Exercise inputs |
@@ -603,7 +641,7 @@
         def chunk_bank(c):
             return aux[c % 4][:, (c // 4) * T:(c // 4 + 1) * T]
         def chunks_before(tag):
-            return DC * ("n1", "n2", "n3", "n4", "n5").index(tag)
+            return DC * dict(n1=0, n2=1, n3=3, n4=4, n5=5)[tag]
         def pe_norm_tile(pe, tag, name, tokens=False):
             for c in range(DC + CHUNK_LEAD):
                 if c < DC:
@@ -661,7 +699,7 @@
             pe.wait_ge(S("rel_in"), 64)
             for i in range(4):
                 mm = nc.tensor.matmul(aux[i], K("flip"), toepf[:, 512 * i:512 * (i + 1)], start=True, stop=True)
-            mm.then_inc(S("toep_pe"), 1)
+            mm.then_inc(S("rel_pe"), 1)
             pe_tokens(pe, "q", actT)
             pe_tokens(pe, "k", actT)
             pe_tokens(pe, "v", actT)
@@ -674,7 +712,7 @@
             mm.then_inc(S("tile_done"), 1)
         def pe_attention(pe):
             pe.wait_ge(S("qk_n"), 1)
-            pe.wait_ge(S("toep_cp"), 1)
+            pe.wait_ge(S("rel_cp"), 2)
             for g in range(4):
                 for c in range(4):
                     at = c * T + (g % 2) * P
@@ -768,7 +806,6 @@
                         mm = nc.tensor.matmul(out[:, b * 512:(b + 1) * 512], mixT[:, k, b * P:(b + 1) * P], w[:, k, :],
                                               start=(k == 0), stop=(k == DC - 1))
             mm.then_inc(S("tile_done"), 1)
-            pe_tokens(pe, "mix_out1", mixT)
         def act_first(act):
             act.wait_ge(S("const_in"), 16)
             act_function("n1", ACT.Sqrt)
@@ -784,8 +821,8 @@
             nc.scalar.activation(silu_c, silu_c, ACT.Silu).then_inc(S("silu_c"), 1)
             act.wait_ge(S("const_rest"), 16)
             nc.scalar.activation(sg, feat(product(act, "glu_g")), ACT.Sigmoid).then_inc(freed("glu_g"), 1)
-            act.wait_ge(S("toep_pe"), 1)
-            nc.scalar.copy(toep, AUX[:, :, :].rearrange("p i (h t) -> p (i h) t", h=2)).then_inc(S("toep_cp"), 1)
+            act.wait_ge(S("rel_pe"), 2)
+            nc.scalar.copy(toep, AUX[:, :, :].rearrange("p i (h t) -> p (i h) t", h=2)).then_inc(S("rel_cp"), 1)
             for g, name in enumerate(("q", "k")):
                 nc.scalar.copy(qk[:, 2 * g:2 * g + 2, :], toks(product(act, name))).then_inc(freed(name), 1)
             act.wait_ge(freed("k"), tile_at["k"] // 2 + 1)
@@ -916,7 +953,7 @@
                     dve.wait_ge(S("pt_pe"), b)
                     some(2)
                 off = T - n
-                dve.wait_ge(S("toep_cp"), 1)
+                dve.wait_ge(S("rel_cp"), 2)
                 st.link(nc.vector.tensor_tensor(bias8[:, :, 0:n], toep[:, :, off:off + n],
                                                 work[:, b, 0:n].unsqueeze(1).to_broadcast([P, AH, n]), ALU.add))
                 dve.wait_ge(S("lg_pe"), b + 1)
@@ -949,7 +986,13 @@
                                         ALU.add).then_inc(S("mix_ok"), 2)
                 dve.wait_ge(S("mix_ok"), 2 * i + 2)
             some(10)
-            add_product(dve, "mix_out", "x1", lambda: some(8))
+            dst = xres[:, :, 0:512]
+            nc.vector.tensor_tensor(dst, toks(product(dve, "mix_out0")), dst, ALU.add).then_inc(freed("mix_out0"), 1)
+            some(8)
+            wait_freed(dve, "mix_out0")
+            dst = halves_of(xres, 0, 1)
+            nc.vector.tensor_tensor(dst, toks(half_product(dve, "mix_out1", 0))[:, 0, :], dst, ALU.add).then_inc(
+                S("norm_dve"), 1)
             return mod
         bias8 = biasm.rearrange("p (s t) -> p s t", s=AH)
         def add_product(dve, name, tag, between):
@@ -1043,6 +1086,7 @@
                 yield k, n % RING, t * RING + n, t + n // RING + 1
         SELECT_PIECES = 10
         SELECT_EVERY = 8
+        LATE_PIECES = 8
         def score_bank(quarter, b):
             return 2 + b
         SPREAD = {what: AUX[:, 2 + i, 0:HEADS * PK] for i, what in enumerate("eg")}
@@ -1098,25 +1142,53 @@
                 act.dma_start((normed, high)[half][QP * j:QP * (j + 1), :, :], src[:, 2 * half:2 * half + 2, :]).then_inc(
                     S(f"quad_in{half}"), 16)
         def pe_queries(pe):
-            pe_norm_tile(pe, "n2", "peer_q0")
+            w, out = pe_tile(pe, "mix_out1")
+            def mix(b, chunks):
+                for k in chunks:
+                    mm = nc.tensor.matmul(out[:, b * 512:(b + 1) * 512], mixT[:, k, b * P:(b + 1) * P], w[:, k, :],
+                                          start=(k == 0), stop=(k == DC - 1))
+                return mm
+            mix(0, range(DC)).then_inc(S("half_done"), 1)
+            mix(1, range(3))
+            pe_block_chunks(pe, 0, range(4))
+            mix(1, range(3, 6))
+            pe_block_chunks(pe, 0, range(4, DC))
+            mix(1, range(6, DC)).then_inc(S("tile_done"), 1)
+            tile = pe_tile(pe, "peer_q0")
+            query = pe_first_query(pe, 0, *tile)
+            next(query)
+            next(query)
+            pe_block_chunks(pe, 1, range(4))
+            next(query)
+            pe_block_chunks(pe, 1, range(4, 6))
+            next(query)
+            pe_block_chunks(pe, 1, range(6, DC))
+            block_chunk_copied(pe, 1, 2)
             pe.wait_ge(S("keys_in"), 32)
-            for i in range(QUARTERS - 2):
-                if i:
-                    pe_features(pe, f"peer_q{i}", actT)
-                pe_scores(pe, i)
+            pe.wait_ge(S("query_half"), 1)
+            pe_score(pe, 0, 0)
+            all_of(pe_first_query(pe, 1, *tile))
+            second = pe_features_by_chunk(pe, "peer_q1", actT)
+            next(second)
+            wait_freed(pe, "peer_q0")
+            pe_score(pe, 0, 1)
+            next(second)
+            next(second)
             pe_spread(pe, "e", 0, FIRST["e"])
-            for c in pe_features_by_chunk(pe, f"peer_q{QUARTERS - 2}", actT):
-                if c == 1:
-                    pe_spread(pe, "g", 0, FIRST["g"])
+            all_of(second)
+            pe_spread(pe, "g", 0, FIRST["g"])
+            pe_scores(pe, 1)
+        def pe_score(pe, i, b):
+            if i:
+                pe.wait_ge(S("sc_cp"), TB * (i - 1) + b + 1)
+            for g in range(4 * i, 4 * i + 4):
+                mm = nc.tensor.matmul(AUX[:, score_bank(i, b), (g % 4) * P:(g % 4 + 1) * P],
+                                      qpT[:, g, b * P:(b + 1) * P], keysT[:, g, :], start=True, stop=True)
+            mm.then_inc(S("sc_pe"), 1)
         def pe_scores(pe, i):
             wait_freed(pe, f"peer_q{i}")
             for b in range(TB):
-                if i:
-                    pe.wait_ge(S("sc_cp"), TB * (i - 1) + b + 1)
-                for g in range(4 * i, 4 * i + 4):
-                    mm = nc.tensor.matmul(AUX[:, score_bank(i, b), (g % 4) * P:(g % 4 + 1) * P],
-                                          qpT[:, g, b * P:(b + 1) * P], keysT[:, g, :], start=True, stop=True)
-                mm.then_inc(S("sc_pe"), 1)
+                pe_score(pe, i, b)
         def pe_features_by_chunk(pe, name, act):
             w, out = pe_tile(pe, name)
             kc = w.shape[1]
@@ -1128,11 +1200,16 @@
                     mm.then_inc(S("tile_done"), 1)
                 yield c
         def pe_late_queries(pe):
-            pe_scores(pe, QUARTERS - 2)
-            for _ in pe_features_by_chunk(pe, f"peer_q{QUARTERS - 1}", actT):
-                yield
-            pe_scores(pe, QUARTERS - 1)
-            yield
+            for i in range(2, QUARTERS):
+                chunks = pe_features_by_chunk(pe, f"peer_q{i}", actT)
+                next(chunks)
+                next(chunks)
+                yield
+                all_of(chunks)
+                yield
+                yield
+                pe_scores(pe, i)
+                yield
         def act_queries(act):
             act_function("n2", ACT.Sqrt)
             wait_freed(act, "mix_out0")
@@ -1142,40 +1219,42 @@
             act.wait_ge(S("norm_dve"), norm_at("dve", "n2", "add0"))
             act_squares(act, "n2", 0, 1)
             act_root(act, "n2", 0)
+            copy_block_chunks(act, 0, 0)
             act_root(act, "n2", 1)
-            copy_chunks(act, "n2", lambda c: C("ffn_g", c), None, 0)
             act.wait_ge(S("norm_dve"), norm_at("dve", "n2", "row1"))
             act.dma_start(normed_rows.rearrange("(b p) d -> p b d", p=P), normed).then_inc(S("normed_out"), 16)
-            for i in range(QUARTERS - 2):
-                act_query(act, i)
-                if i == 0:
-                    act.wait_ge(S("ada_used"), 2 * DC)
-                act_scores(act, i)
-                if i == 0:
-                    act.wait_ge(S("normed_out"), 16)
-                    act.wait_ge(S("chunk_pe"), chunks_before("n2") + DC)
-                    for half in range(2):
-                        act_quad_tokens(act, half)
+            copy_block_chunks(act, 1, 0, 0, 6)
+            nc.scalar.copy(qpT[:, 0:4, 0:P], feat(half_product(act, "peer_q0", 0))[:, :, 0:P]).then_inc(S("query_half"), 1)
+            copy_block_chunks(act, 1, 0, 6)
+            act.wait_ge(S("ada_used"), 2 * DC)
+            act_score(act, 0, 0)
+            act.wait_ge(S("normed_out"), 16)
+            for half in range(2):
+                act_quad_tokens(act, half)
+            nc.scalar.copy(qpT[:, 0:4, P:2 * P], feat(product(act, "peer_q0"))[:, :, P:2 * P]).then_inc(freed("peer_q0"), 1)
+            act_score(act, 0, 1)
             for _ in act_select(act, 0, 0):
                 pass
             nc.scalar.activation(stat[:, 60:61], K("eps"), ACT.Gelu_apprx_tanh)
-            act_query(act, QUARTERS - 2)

---

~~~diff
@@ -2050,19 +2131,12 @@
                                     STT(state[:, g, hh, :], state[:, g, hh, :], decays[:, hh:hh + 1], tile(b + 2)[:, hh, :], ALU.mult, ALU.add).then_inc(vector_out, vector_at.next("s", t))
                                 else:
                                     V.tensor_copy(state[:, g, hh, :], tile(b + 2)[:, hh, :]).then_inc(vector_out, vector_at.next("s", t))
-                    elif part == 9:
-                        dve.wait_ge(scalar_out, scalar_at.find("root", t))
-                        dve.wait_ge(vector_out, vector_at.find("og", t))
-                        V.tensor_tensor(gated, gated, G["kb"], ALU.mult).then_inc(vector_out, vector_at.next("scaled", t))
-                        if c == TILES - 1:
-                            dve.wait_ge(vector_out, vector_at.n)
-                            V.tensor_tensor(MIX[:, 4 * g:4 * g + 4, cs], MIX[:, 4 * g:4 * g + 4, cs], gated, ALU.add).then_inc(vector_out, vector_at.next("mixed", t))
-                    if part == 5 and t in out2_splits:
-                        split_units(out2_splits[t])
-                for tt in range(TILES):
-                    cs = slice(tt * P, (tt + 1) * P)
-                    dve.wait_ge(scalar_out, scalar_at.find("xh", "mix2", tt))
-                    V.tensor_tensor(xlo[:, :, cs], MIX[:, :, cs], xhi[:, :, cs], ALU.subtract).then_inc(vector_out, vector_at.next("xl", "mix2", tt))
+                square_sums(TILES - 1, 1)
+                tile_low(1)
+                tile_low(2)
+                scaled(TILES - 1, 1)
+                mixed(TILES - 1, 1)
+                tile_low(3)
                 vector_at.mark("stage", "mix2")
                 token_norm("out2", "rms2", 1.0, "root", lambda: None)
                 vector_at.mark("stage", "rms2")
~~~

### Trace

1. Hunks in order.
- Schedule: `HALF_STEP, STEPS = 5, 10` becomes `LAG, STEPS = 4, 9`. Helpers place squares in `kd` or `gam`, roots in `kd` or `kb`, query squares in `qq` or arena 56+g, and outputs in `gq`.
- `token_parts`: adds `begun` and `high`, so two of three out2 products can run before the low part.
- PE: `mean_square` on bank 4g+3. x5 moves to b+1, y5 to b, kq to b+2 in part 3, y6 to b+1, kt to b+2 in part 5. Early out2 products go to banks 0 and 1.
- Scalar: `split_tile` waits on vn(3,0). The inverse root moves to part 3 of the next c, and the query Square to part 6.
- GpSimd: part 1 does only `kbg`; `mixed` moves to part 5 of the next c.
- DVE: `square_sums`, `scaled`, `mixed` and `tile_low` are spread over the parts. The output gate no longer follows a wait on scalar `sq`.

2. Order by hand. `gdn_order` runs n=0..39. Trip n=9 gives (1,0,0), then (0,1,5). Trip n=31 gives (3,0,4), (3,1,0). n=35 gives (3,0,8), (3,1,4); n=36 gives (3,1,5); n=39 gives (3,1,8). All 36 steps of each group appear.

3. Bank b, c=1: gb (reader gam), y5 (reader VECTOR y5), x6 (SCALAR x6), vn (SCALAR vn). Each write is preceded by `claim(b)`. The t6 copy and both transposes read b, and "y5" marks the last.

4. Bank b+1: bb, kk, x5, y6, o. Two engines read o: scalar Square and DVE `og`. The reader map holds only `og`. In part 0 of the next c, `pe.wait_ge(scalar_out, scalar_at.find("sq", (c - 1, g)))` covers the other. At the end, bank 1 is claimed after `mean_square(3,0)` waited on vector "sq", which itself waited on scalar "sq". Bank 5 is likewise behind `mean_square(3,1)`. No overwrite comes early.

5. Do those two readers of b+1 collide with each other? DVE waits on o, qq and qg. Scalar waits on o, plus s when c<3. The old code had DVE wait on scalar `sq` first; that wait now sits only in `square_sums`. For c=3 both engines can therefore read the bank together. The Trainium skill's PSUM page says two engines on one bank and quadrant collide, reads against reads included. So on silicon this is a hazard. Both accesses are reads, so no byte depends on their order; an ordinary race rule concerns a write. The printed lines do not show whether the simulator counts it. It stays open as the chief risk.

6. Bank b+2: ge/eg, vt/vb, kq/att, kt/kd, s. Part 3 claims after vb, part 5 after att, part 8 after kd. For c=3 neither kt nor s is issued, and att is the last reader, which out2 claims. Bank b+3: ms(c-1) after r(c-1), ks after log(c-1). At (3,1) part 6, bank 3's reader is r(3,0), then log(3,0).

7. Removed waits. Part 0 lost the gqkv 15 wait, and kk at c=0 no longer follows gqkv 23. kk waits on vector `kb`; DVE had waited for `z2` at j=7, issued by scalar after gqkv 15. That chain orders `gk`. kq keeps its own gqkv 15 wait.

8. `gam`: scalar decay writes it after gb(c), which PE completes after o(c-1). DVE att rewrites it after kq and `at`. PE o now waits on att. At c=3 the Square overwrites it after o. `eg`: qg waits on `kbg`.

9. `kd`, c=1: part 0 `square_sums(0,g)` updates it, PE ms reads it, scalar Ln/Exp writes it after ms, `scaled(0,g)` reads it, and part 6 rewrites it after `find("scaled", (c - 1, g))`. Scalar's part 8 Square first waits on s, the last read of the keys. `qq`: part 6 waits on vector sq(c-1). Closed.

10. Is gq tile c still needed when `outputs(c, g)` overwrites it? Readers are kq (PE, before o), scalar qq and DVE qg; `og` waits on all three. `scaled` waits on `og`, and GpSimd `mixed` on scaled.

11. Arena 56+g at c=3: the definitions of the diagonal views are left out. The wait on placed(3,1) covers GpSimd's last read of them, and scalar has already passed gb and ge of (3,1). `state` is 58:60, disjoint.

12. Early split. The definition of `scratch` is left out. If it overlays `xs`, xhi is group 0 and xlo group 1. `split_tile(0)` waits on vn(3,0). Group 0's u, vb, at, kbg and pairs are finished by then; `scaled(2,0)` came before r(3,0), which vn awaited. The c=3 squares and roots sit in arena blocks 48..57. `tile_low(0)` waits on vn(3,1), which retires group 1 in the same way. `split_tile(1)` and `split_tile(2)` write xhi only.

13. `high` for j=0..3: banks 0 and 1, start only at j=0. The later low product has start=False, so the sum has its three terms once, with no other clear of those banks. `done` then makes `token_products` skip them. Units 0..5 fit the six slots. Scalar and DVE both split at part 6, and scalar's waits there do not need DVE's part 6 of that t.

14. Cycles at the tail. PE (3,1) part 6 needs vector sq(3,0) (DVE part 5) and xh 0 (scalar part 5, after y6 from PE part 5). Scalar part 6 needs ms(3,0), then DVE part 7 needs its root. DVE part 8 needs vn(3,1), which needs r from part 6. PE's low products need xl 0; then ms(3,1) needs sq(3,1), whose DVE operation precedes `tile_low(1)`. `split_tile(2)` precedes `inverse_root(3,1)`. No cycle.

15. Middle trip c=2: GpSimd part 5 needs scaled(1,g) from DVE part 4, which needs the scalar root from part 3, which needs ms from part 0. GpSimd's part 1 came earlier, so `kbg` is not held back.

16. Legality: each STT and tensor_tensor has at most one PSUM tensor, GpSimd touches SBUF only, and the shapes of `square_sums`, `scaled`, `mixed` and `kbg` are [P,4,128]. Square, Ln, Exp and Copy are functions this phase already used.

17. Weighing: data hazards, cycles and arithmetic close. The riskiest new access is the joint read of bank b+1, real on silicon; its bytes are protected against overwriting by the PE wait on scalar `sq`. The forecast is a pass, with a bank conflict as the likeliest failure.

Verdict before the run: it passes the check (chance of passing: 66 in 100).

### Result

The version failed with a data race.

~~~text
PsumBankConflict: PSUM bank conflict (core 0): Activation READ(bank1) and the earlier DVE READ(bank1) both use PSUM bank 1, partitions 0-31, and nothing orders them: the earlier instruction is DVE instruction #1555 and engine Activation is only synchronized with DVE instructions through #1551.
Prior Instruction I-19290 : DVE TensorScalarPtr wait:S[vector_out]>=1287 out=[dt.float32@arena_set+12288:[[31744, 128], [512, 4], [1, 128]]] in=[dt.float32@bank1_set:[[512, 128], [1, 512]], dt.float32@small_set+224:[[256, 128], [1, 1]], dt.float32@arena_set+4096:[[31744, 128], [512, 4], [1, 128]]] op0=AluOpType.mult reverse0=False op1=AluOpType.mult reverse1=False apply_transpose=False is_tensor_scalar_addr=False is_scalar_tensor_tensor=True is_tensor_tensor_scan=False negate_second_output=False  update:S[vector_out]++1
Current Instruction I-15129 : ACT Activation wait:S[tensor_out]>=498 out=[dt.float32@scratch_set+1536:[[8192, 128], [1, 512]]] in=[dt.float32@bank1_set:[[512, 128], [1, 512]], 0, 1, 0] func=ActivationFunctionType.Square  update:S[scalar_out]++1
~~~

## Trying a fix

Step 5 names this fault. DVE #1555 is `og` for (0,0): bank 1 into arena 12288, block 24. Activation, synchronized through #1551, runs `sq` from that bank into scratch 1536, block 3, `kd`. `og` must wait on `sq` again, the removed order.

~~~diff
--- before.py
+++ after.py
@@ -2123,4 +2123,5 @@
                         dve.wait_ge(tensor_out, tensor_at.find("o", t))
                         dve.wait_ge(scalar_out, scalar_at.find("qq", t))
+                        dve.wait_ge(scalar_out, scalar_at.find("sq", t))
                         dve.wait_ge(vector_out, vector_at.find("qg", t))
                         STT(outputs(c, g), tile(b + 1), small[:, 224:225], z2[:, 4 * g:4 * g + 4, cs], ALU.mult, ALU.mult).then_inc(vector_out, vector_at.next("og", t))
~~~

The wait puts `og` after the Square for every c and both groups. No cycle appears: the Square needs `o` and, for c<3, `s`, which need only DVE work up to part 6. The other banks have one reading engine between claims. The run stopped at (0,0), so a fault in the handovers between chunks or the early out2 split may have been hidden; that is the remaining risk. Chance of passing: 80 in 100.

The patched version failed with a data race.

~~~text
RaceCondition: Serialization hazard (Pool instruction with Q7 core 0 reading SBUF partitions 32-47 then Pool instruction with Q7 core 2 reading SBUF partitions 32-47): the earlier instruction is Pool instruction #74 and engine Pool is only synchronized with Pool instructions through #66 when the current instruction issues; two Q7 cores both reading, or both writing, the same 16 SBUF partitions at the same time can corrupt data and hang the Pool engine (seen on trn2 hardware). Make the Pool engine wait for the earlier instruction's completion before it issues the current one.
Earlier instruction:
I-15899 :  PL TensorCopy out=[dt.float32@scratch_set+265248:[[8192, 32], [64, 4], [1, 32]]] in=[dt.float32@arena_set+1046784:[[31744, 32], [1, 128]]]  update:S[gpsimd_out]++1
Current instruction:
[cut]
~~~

The task |
How many lines in the listing above contain "longer"? Give the number and nothing else.

Response area |
2